▶ _WHAT TO WORK ON_: Copy out nothing but the line containing "-796,22 +813,26 @@" and the lines that follow it to the end of the entries, exactly as they stand.

▶ _GIVEN DATA_:

------------------------------------

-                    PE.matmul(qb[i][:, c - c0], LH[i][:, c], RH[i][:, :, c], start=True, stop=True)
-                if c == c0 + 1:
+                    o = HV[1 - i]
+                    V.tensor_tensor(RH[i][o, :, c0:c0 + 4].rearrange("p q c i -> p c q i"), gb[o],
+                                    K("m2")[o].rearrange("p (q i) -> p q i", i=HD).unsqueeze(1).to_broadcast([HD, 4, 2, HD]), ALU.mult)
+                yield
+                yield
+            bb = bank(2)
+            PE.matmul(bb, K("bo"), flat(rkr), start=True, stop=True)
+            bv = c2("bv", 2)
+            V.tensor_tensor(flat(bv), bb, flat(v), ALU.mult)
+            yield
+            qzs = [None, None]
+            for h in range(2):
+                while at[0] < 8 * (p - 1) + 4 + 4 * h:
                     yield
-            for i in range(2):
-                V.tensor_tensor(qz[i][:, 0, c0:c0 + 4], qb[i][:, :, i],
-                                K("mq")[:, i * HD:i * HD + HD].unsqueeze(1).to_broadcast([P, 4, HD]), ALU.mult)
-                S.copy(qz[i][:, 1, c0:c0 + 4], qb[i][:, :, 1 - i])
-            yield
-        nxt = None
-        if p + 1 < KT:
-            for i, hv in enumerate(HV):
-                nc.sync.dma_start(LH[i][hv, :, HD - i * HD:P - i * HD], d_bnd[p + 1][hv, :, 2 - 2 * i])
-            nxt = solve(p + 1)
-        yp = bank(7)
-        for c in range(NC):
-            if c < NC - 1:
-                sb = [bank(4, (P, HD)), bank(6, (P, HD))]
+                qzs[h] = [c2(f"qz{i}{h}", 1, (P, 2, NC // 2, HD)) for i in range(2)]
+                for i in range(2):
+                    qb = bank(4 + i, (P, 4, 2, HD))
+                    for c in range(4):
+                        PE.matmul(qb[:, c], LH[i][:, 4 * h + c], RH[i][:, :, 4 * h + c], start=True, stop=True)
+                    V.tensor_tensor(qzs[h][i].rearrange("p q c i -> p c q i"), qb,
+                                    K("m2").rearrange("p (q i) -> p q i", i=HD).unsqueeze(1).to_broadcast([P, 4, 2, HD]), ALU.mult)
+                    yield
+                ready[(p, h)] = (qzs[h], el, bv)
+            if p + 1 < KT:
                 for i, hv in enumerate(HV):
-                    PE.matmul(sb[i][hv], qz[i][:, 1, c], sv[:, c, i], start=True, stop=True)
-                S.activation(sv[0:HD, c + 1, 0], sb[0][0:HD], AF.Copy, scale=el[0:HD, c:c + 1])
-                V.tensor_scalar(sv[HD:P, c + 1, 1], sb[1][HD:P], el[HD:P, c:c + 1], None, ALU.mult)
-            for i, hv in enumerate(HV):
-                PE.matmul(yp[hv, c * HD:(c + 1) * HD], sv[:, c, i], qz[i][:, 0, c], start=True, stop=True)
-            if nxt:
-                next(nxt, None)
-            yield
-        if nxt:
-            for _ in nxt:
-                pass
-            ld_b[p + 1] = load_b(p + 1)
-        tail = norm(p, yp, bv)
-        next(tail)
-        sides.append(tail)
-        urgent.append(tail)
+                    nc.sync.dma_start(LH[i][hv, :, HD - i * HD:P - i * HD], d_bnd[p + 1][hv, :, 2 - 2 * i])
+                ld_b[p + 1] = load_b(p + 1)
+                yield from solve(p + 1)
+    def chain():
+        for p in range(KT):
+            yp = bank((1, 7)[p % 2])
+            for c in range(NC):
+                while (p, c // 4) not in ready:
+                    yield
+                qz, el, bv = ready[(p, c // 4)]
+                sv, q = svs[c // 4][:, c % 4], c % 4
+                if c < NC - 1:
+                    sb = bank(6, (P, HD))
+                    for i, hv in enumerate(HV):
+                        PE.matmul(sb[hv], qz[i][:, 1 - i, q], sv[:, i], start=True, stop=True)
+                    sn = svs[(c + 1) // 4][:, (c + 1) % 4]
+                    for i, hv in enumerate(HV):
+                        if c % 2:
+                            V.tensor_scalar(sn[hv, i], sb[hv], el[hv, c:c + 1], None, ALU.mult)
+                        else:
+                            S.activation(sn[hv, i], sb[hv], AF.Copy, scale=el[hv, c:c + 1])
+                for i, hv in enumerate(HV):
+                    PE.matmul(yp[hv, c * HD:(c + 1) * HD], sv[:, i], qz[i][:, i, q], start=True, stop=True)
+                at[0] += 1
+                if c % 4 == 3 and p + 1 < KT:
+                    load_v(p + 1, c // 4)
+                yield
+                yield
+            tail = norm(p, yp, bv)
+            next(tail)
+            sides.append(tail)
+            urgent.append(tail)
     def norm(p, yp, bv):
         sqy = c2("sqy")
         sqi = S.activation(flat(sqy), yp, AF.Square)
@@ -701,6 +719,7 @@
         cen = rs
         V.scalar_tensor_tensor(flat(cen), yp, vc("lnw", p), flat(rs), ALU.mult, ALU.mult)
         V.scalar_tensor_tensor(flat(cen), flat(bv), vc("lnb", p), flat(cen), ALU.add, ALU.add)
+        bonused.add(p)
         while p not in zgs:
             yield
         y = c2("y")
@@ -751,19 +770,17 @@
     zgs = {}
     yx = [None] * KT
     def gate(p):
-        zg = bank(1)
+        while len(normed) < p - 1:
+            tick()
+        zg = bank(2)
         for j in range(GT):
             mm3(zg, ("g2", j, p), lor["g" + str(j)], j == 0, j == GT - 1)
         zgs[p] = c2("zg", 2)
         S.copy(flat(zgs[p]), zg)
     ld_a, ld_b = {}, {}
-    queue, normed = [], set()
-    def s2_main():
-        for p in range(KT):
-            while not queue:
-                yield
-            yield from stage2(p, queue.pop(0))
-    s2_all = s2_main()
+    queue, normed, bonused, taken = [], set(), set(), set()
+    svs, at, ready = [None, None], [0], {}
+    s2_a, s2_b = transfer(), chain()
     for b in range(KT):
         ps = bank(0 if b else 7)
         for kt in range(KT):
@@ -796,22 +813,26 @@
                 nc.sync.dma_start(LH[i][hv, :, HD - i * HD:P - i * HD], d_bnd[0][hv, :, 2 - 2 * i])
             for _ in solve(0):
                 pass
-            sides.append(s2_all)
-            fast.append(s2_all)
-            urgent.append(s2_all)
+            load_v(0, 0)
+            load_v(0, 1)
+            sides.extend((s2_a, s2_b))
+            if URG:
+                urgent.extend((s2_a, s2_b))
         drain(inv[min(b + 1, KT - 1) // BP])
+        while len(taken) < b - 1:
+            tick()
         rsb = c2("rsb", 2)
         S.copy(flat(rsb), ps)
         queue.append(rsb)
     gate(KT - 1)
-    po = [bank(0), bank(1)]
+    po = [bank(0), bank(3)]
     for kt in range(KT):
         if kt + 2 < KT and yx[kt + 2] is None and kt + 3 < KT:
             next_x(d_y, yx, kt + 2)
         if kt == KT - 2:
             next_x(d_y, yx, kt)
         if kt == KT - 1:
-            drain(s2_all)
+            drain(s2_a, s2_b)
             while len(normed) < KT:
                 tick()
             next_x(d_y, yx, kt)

------------------------------------

▶ _EXERCISE OUTPUT_:
@@ -796,22 +813,26 @@
                 nc.sync.dma_start(LH[i][hv, :, HD - i * HD:P - i * HD], d_bnd[0][hv, :, 2 - 2 * i])
             for _ in solve(0):
                 pass
-            sides.append(s2_all)
-            fast.append(s2_all)
-            urgent.append(s2_all)
+            load_v(0, 0)
+            load_v(0, 1)
+            sides.extend((s2_a, s2_b))
+            if URG:
+                urgent.extend((s2_a, s2_b))
         drain(inv[min(b + 1, KT - 1) // BP])
+        while len(taken) < b - 1:
+            tick()
         rsb = c2("rsb", 2)
         S.copy(flat(rsb), ps)
         queue.append(rsb)
     gate(KT - 1)
-    po = [bank(0), bank(1)]
+    po = [bank(0), bank(3)]
     for kt in range(KT):
         if kt + 2 < KT and yx[kt + 2] is None and kt + 3 < KT:
             next_x(d_y, yx, kt + 2)
         if kt == KT - 2:
             next_x(d_y, yx, kt)
         if kt == KT - 1:
-            drain(s2_all)
+            drain(s2_a, s2_b)
             while len(normed) < KT:
                 tick()
             next_x(d_y, yx, kt)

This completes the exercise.